DATA →
= Beginning of Section =
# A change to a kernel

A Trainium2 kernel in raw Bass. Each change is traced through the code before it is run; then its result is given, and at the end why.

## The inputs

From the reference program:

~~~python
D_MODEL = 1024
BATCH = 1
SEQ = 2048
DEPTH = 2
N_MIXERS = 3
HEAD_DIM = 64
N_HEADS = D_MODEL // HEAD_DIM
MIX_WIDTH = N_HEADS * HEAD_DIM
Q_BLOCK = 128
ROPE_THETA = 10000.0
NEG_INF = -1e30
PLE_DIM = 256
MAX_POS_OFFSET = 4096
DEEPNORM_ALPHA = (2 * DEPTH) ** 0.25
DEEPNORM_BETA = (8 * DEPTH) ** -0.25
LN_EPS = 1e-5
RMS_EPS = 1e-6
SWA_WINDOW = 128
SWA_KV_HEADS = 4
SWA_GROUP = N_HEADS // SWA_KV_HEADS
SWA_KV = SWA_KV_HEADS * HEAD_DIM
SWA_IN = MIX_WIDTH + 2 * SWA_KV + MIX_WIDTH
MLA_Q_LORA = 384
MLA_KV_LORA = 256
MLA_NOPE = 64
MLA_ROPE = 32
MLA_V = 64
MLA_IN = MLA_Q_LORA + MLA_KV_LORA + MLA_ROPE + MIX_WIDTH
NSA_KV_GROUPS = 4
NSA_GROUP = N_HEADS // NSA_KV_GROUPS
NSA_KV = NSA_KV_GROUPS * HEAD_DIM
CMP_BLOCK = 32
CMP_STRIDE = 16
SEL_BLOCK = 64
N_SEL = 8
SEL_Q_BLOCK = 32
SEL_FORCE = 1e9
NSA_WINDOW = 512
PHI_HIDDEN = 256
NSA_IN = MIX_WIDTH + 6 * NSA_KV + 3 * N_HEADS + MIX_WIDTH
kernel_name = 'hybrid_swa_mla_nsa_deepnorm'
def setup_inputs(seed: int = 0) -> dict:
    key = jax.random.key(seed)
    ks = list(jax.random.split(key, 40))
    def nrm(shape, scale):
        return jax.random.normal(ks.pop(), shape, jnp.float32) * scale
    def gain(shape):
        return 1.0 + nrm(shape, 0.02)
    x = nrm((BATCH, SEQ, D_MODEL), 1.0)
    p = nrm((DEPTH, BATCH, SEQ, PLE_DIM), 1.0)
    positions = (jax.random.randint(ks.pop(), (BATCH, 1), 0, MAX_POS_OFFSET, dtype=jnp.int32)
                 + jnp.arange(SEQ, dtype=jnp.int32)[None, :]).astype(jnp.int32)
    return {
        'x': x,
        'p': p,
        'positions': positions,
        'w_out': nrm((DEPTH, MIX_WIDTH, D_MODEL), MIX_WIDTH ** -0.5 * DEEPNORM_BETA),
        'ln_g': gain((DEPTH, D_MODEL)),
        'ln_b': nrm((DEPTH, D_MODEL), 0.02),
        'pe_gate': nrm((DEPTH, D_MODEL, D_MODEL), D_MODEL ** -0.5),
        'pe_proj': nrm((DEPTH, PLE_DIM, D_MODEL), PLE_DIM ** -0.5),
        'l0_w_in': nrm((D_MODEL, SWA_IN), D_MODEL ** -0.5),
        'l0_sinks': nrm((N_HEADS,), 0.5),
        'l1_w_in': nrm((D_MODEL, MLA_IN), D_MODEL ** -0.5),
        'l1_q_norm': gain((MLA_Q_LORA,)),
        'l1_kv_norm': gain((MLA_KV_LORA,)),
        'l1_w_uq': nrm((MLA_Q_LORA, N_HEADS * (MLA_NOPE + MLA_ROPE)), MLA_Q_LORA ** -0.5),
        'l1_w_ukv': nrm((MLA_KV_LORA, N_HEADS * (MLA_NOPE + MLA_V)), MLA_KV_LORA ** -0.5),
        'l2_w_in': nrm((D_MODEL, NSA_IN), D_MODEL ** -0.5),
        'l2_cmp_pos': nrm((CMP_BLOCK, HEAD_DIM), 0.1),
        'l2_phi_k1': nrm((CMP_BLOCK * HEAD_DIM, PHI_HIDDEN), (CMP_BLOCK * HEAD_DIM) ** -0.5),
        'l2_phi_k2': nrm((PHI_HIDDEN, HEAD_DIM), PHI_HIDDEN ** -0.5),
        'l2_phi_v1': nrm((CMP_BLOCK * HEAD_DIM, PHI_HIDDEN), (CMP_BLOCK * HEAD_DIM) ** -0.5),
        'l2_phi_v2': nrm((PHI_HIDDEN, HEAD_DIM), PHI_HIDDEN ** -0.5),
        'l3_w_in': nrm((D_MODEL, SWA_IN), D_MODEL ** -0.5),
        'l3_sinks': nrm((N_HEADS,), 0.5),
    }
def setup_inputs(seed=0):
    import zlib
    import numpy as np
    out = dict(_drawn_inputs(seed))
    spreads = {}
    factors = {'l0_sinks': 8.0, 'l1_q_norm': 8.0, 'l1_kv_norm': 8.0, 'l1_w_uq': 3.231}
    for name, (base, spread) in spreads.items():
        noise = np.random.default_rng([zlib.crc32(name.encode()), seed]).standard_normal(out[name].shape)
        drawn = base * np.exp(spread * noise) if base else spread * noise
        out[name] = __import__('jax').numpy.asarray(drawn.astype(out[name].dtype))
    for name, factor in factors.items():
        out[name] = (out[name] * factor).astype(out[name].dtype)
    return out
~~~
= End of Section =
TASK →
The data above must be restated word for word.

COMPLETED TASK →
# A change to a kernel

A Trainium2 kernel in raw Bass. Each change is traced through the code before it is run; then its result is given, and at the end why.

## The inputs

From the reference program:

~~~python
D_MODEL = 1024
BATCH = 1
SEQ = 2048
DEPTH = 2
N_MIXERS = 3
HEAD_DIM = 64
N_HEADS = D_MODEL // HEAD_DIM
MIX_WIDTH = N_HEADS * HEAD_DIM
Q_BLOCK = 128
ROPE_THETA = 10000.0
NEG_INF = -1e30
PLE_DIM = 256
MAX_POS_OFFSET = 4096
DEEPNORM_ALPHA = (2 * DEPTH) ** 0.25
DEEPNORM_BETA = (8 * DEPTH) ** -0.25
LN_EPS = 1e-5
RMS_EPS = 1e-6
SWA_WINDOW = 128
SWA_KV_HEADS = 4
SWA_GROUP = N_HEADS // SWA_KV_HEADS
SWA_KV = SWA_KV_HEADS * HEAD_DIM
SWA_IN = MIX_WIDTH + 2 * SWA_KV + MIX_WIDTH
MLA_Q_LORA = 384
MLA_KV_LORA = 256
MLA_NOPE = 64
MLA_ROPE = 32
MLA_V = 64
MLA_IN = MLA_Q_LORA + MLA_KV_LORA + MLA_ROPE + MIX_WIDTH
NSA_KV_GROUPS = 4
NSA_GROUP = N_HEADS // NSA_KV_GROUPS
NSA_KV = NSA_KV_GROUPS * HEAD_DIM
CMP_BLOCK = 32
CMP_STRIDE = 16
SEL_BLOCK = 64
N_SEL = 8
SEL_Q_BLOCK = 32
SEL_FORCE = 1e9
NSA_WINDOW = 512
PHI_HIDDEN = 256
NSA_IN = MIX_WIDTH + 6 * NSA_KV + 3 * N_HEADS + MIX_WIDTH
kernel_name = 'hybrid_swa_mla_nsa_deepnorm'
def setup_inputs(seed: int = 0) -> dict:
    key = jax.random.key(seed)
    ks = list(jax.random.split(key, 40))
    def nrm(shape, scale):
        return jax.random.normal(ks.pop(), shape, jnp.float32) * scale
    def gain(shape):
        return 1.0 + nrm(shape, 0.02)
    x = nrm((BATCH, SEQ, D_MODEL), 1.0)
    p = nrm((DEPTH, BATCH, SEQ, PLE_DIM), 1.0)
    positions = (jax.random.randint(ks.pop(), (BATCH, 1), 0, MAX_POS_OFFSET, dtype=jnp.int32)
                 + jnp.arange(SEQ, dtype=jnp.int32)[None, :]).astype(jnp.int32)
    return {
        'x': x,
        'p': p,
        'positions': positions,
        'w_out': nrm((DEPTH, MIX_WIDTH, D_MODEL), MIX_WIDTH ** -0.5 * DEEPNORM_BETA),
        'ln_g': gain((DEPTH, D_MODEL)),
        'ln_b': nrm((DEPTH, D_MODEL), 0.02),
        'pe_gate': nrm((DEPTH, D_MODEL, D_MODEL), D_MODEL ** -0.5),
        'pe_proj': nrm((DEPTH, PLE_DIM, D_MODEL), PLE_DIM ** -0.5),
        'l0_w_in': nrm((D_MODEL, SWA_IN), D_MODEL ** -0.5),
        'l0_sinks': nrm((N_HEADS,), 0.5),
        'l1_w_in': nrm((D_MODEL, MLA_IN), D_MODEL ** -0.5),
        'l1_q_norm': gain((MLA_Q_LORA,)),
        'l1_kv_norm': gain((MLA_KV_LORA,)),
        'l1_w_uq': nrm((MLA_Q_LORA, N_HEADS * (MLA_NOPE + MLA_ROPE)), MLA_Q_LORA ** -0.5),
        'l1_w_ukv': nrm((MLA_KV_LORA, N_HEADS * (MLA_NOPE + MLA_V)), MLA_KV_LORA ** -0.5),
        'l2_w_in': nrm((D_MODEL, NSA_IN), D_MODEL ** -0.5),
        'l2_cmp_pos': nrm((CMP_BLOCK, HEAD_DIM), 0.1),
        'l2_phi_k1': nrm((CMP_BLOCK * HEAD_DIM, PHI_HIDDEN), (CMP_BLOCK * HEAD_DIM) ** -0.5),
        'l2_phi_k2': nrm((PHI_HIDDEN, HEAD_DIM), PHI_HIDDEN ** -0.5),
        'l2_phi_v1': nrm((CMP_BLOCK * HEAD_DIM, PHI_HIDDEN), (CMP_BLOCK * HEAD_DIM) ** -0.5),
        'l2_phi_v2': nrm((PHI_HIDDEN, HEAD_DIM), PHI_HIDDEN ** -0.5),
        'l3_w_in': nrm((D_MODEL, SWA_IN), D_MODEL ** -0.5),
        'l3_sinks': nrm((N_HEADS,), 0.5),
    }
def setup_inputs(seed=0):
    import zlib
    import numpy as np
    out = dict(_drawn_inputs(seed))
    spreads = {}
    factors = {'l0_sinks': 8.0, 'l1_q_norm': 8.0, 'l1_kv_norm': 8.0, 'l1_w_uq': 3.231}
    for name, (base, spread) in spreads.items():
        noise = np.random.default_rng([zlib.crc32(name.encode()), seed]).standard_normal(out[name].shape)
        drawn = base * np.exp(spread * noise) if base else spread * noise
        out[name] = __import__('jax').numpy.asarray(drawn.astype(out[name].dtype))
    for name, factor in factors.items():
        out[name] = (out[name] * factor).astype(out[name].dtype)
    return out
~~~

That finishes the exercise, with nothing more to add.